Report every line below that carries the word "gain".

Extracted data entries
++++

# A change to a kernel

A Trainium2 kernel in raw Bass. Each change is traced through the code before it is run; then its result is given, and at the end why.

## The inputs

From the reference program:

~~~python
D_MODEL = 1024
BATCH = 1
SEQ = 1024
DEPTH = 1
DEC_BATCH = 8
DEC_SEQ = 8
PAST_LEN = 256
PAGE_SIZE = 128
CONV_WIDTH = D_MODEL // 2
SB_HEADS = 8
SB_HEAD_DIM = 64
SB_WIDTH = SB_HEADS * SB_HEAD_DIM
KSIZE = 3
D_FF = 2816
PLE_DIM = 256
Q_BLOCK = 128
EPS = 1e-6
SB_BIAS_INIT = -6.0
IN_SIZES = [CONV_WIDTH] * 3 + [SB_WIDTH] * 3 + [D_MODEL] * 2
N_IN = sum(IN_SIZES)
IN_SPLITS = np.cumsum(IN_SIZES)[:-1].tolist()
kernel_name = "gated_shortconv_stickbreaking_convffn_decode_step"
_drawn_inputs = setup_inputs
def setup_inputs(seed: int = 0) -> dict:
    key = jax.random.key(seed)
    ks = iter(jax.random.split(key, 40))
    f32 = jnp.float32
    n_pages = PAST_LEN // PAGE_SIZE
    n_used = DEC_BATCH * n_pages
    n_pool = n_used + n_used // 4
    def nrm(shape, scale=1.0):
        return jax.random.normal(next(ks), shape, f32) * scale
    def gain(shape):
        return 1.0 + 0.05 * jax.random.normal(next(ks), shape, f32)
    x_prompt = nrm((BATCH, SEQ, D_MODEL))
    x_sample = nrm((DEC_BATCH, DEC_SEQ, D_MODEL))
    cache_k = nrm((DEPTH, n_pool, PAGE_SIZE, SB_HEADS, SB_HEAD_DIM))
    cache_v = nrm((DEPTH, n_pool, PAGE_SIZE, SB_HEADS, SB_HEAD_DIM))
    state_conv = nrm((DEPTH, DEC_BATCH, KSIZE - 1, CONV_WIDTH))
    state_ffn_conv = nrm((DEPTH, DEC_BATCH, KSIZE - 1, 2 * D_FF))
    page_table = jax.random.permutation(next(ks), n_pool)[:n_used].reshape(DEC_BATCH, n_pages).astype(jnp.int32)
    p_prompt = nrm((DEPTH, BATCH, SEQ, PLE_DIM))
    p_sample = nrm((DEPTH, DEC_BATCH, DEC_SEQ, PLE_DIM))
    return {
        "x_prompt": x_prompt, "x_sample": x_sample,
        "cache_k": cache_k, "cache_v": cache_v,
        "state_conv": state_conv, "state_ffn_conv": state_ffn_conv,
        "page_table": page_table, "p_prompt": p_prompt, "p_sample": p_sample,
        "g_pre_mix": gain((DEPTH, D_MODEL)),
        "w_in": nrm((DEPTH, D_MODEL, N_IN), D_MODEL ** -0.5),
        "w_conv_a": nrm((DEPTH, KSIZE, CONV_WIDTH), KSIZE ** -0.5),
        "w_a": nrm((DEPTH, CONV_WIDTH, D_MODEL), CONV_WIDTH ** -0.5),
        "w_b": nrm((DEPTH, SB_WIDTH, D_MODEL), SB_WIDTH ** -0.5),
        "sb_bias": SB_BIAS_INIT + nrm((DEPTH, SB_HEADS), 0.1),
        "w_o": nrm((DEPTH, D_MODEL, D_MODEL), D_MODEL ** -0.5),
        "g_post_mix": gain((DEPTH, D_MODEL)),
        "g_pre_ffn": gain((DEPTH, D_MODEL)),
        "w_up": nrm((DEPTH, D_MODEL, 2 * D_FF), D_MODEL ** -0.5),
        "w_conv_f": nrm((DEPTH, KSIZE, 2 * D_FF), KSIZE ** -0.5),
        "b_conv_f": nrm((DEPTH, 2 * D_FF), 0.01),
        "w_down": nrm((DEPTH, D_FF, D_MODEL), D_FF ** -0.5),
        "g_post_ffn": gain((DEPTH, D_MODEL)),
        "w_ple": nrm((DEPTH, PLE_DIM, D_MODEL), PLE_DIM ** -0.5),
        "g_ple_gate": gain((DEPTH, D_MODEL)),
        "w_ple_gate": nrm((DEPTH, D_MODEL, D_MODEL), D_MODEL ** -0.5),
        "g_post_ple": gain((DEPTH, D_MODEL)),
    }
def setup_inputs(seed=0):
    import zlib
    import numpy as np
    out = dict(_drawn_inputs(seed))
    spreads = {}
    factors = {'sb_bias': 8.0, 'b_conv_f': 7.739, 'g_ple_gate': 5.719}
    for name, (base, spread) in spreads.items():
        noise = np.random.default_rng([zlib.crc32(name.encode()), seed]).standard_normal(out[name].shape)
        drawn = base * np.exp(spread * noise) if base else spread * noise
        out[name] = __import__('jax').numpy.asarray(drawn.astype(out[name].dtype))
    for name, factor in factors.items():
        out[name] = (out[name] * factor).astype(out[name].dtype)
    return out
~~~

++++

> [RESPONSE AREA]
    def gain(shape):
        "g_pre_mix": gain((DEPTH, D_MODEL)),
        "g_post_mix": gain((DEPTH, D_MODEL)),
        "g_pre_ffn": gain((DEPTH, D_MODEL)),
        "g_post_ffn": gain((DEPTH, D_MODEL)),
        "g_ple_gate": gain((DEPTH, D_MODEL)),
        "g_post_ple": gain((DEPTH, D_MODEL)),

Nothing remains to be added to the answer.